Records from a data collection
= = = =

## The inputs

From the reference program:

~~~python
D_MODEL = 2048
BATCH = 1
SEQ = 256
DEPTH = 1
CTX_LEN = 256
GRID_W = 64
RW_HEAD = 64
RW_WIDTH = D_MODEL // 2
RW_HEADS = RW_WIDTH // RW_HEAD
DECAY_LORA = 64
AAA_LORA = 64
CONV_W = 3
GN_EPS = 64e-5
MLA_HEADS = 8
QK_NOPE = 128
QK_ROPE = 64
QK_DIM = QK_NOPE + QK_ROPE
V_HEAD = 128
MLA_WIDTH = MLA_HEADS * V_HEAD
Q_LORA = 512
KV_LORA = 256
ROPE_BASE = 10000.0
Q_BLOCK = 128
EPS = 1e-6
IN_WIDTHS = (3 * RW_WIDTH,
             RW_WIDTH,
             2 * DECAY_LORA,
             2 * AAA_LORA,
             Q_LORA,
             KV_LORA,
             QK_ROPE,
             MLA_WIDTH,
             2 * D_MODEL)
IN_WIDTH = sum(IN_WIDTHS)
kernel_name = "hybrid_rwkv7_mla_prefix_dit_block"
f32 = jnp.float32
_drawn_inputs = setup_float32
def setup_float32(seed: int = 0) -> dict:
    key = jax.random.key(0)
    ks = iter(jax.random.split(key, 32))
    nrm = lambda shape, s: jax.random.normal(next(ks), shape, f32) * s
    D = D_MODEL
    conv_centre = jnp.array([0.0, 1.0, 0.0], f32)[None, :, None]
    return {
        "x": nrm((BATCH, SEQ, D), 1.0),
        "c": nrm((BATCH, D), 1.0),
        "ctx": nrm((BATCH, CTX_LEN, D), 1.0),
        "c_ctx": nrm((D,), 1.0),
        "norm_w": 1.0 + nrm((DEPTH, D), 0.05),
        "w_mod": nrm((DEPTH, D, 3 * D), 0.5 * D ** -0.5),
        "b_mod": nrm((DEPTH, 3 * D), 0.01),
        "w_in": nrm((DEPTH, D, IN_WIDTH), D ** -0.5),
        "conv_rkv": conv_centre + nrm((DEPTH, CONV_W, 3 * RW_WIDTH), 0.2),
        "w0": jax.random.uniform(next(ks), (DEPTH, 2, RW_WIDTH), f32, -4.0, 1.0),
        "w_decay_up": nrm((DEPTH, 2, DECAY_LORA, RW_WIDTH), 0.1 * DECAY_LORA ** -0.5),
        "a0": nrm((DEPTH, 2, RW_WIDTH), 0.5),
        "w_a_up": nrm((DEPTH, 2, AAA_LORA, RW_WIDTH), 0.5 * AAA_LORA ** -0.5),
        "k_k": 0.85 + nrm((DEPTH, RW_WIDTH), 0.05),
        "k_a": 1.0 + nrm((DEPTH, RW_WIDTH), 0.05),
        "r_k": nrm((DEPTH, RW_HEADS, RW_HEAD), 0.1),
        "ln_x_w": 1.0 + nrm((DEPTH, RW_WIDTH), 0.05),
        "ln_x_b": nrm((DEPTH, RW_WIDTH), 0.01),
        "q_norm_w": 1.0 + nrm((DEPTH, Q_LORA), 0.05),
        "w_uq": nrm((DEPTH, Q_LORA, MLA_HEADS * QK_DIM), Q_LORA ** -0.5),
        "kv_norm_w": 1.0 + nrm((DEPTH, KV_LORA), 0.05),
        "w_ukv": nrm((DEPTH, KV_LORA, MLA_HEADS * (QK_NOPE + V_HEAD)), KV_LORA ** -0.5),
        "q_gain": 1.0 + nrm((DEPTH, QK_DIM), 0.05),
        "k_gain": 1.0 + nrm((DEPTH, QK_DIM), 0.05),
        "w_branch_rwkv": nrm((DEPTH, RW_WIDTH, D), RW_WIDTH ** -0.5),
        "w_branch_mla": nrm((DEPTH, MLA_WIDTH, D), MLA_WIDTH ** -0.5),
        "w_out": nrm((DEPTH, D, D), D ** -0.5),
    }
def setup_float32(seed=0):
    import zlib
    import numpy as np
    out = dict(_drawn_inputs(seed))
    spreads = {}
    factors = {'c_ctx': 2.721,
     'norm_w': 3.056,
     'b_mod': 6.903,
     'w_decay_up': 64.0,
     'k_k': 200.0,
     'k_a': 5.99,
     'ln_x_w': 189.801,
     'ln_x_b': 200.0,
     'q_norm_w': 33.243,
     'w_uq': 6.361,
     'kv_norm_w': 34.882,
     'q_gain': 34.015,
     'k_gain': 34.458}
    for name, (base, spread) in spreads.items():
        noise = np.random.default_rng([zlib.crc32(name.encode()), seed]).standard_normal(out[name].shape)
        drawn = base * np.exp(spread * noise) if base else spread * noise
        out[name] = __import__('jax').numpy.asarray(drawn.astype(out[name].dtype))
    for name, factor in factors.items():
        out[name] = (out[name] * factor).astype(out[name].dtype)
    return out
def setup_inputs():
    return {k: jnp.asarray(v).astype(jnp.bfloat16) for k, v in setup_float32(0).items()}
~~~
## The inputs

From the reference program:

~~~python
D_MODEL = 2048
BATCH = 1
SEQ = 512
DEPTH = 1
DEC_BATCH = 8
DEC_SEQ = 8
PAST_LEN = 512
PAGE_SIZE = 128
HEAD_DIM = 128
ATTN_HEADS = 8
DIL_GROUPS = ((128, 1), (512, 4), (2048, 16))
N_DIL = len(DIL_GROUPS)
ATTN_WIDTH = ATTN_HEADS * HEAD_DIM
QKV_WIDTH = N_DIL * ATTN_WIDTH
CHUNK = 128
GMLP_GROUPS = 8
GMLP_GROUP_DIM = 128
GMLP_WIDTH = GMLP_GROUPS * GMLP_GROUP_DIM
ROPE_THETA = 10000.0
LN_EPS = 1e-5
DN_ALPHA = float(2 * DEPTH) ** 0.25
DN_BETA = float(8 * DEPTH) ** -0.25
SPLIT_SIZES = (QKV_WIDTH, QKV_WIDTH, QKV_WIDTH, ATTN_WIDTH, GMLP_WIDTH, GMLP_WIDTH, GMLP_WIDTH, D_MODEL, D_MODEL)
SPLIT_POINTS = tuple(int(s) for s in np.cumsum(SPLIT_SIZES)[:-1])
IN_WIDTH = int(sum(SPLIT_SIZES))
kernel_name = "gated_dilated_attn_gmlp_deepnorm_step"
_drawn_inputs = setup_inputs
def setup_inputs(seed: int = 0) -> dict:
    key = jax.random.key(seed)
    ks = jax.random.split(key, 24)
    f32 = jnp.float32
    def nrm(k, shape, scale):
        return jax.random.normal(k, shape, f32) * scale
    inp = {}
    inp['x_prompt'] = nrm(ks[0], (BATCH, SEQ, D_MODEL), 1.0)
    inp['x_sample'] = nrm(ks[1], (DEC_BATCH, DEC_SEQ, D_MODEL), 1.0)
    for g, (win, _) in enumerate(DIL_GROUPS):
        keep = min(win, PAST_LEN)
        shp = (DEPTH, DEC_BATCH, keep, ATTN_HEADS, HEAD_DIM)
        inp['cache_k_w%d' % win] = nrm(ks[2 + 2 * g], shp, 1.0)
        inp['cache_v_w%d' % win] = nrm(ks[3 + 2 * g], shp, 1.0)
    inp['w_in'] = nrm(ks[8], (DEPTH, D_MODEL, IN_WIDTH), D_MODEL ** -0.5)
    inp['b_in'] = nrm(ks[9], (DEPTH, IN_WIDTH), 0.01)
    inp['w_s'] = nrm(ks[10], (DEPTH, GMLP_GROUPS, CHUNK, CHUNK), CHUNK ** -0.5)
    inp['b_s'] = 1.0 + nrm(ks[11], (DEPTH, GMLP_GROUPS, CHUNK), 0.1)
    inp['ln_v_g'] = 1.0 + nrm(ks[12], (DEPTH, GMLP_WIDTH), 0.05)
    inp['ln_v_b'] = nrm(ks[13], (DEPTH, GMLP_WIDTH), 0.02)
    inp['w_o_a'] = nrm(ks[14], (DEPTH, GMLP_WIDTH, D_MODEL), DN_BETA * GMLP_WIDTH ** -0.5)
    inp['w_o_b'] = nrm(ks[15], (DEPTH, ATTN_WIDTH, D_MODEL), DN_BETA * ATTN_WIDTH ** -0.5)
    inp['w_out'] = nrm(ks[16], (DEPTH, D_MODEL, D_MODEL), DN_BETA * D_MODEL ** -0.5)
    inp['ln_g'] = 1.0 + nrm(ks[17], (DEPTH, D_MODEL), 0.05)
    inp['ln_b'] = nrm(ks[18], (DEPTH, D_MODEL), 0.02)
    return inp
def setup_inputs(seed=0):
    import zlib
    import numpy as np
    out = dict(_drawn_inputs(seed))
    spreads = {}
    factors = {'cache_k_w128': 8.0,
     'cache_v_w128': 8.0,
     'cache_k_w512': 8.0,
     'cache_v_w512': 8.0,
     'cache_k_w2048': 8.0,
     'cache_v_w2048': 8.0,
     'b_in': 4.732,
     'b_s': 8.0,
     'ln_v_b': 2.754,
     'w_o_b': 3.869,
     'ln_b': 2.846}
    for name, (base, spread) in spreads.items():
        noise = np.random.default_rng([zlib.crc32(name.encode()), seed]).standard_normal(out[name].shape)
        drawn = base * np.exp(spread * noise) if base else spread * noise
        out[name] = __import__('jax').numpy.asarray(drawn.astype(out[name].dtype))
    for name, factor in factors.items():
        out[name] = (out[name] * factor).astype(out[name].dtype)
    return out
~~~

= = = =

◆ TO DO:
Quote exactly the first line of the entries and every line after it, stopping with the line that contains "IN_WIDTHS = (3".

◆ SOLUTION:
## The inputs

From the reference program:

~~~python
D_MODEL = 2048
BATCH = 1
SEQ = 256
DEPTH = 1
CTX_LEN = 256
GRID_W = 64
RW_HEAD = 64
RW_WIDTH = D_MODEL // 2
RW_HEADS = RW_WIDTH // RW_HEAD
DECAY_LORA = 64
AAA_LORA = 64
CONV_W = 3
GN_EPS = 64e-5
MLA_HEADS = 8
QK_NOPE = 128
QK_ROPE = 64
QK_DIM = QK_NOPE + QK_ROPE
V_HEAD = 128
MLA_WIDTH = MLA_HEADS * V_HEAD
Q_LORA = 512
KV_LORA = 256
ROPE_BASE = 10000.0
Q_BLOCK = 128
EPS = 1e-6
IN_WIDTHS = (3 * RW_WIDTH,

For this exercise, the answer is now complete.